- Data provided:
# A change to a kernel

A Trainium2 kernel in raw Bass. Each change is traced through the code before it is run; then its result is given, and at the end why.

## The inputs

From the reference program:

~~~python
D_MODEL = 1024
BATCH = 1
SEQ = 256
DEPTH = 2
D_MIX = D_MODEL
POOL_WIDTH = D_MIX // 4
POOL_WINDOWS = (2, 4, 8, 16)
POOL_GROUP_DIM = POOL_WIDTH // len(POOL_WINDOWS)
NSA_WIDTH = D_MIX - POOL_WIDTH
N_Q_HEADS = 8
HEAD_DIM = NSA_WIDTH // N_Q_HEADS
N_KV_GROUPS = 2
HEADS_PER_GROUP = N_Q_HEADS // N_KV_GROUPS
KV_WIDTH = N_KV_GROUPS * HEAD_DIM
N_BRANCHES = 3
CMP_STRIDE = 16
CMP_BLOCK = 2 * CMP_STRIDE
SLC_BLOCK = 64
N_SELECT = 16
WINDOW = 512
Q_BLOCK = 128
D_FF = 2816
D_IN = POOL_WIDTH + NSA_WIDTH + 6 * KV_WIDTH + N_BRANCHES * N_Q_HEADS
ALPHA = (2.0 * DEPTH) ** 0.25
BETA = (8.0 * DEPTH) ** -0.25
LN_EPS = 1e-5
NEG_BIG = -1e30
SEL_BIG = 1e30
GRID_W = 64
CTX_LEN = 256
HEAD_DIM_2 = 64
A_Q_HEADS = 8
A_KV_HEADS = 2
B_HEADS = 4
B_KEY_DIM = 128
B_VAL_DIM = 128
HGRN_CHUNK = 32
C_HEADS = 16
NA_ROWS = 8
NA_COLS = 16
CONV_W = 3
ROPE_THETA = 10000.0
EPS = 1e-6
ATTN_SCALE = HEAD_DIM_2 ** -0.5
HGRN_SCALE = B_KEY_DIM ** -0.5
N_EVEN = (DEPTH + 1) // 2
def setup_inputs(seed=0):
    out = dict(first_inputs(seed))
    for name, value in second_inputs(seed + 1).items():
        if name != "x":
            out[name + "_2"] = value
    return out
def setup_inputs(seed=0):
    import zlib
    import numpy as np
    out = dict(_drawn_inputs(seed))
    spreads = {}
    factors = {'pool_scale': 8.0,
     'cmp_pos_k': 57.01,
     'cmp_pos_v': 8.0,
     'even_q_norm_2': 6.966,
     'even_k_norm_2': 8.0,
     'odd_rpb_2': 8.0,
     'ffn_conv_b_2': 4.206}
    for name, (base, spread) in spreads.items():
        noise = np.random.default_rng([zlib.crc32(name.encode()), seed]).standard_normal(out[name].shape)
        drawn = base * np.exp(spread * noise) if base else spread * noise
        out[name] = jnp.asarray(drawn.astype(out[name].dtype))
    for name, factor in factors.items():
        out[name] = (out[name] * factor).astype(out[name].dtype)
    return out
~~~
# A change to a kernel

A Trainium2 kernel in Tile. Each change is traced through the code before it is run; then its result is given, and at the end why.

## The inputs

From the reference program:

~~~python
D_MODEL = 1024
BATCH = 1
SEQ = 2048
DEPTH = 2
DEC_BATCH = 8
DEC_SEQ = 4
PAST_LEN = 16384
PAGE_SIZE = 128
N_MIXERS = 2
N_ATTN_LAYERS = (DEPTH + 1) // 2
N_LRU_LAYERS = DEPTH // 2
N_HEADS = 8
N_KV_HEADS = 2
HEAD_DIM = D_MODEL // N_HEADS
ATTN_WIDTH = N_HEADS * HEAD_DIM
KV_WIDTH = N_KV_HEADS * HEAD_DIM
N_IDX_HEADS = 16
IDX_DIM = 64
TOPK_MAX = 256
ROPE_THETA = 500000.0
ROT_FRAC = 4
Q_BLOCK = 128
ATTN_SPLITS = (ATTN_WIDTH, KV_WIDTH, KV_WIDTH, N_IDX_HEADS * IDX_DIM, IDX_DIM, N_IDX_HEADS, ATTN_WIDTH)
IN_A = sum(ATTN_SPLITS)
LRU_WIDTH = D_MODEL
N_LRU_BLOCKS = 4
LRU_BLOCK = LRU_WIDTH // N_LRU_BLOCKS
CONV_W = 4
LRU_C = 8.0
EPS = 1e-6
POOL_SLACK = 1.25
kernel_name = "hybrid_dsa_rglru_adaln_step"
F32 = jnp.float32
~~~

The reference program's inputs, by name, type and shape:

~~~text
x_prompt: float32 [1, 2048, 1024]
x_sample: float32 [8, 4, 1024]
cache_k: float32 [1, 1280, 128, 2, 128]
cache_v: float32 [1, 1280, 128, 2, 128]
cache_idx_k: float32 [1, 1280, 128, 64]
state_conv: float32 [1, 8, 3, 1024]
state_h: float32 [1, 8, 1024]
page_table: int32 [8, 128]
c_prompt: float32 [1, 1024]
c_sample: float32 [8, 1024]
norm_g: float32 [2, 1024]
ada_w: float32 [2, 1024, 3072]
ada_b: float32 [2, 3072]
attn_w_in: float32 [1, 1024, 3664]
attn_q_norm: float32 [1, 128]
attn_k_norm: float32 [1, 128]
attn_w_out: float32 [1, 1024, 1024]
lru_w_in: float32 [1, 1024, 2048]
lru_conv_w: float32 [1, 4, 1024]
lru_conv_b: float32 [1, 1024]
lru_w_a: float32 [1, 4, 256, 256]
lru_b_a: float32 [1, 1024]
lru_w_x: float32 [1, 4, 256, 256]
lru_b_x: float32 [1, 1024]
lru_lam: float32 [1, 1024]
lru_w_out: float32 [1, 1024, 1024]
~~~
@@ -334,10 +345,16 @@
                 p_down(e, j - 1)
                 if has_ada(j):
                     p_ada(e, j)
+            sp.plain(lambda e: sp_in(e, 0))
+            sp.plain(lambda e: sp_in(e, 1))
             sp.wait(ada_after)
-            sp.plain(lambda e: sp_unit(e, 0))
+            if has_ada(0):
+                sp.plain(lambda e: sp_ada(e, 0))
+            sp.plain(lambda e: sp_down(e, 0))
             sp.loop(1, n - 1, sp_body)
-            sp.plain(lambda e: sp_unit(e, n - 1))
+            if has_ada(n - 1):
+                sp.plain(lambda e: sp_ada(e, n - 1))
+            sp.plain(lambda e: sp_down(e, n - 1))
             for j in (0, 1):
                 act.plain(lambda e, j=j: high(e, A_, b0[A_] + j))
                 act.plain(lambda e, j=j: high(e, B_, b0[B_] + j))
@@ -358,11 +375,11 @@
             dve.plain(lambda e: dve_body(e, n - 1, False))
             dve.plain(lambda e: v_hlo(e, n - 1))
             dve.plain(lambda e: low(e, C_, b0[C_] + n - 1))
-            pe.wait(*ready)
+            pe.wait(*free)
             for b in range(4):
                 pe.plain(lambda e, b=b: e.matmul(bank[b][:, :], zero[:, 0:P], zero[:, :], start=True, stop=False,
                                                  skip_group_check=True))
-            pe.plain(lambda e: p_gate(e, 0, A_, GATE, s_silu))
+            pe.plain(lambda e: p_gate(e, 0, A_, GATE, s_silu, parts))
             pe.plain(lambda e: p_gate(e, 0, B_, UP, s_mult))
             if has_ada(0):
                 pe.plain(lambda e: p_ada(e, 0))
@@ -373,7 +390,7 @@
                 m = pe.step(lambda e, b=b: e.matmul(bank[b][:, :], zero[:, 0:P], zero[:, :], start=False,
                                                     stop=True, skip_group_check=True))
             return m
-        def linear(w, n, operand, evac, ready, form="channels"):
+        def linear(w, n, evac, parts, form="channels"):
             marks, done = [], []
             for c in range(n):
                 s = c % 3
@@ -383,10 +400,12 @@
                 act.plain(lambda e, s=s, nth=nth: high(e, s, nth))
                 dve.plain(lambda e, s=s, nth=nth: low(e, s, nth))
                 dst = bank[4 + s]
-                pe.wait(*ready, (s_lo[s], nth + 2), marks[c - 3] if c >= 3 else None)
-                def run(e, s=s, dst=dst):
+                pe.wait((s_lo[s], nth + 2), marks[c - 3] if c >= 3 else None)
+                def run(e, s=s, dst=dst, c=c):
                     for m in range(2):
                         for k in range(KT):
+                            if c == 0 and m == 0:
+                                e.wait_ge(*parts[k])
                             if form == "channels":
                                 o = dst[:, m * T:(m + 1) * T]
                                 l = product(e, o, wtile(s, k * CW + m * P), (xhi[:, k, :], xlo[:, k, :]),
==
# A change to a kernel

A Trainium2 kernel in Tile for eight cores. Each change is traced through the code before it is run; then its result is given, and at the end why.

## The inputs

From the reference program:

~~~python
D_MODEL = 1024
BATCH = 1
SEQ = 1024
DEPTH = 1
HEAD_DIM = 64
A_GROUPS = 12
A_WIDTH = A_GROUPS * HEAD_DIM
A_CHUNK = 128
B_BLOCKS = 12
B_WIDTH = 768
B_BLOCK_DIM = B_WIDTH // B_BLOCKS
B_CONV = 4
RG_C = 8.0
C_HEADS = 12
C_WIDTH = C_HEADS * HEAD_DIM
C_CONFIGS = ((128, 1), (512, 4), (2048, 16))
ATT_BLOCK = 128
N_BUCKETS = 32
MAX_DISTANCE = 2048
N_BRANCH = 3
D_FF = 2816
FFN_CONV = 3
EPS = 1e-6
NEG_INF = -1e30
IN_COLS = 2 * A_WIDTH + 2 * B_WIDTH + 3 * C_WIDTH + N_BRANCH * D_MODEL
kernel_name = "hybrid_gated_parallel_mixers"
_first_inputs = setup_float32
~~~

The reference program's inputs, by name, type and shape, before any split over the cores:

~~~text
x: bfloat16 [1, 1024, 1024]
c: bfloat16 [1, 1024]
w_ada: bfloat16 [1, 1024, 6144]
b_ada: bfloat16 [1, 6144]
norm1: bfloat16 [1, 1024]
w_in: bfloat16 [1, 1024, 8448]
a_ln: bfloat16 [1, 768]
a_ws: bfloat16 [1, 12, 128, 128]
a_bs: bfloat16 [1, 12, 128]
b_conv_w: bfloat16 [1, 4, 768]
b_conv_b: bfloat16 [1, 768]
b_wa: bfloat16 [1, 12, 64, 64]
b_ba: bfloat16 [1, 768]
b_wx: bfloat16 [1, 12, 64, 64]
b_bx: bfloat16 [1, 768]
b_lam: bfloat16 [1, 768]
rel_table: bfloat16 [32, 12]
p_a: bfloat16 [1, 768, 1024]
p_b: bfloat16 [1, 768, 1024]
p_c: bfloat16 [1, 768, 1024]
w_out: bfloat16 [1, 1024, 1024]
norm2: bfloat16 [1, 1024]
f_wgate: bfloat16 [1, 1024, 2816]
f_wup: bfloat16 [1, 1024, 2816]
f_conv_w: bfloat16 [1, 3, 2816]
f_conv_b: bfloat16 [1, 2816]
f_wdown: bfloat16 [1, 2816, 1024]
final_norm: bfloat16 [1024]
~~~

- Task requirements: All lines in the records above with "DEPTH" need to be found and copied.

- Answer to this exercise:
DEPTH = 2
ALPHA = (2.0 * DEPTH) ** 0.25
BETA = (8.0 * DEPTH) ** -0.25
N_EVEN = (DEPTH + 1) // 2
DEPTH = 2
N_ATTN_LAYERS = (DEPTH + 1) // 2
N_LRU_LAYERS = DEPTH // 2
DEPTH = 1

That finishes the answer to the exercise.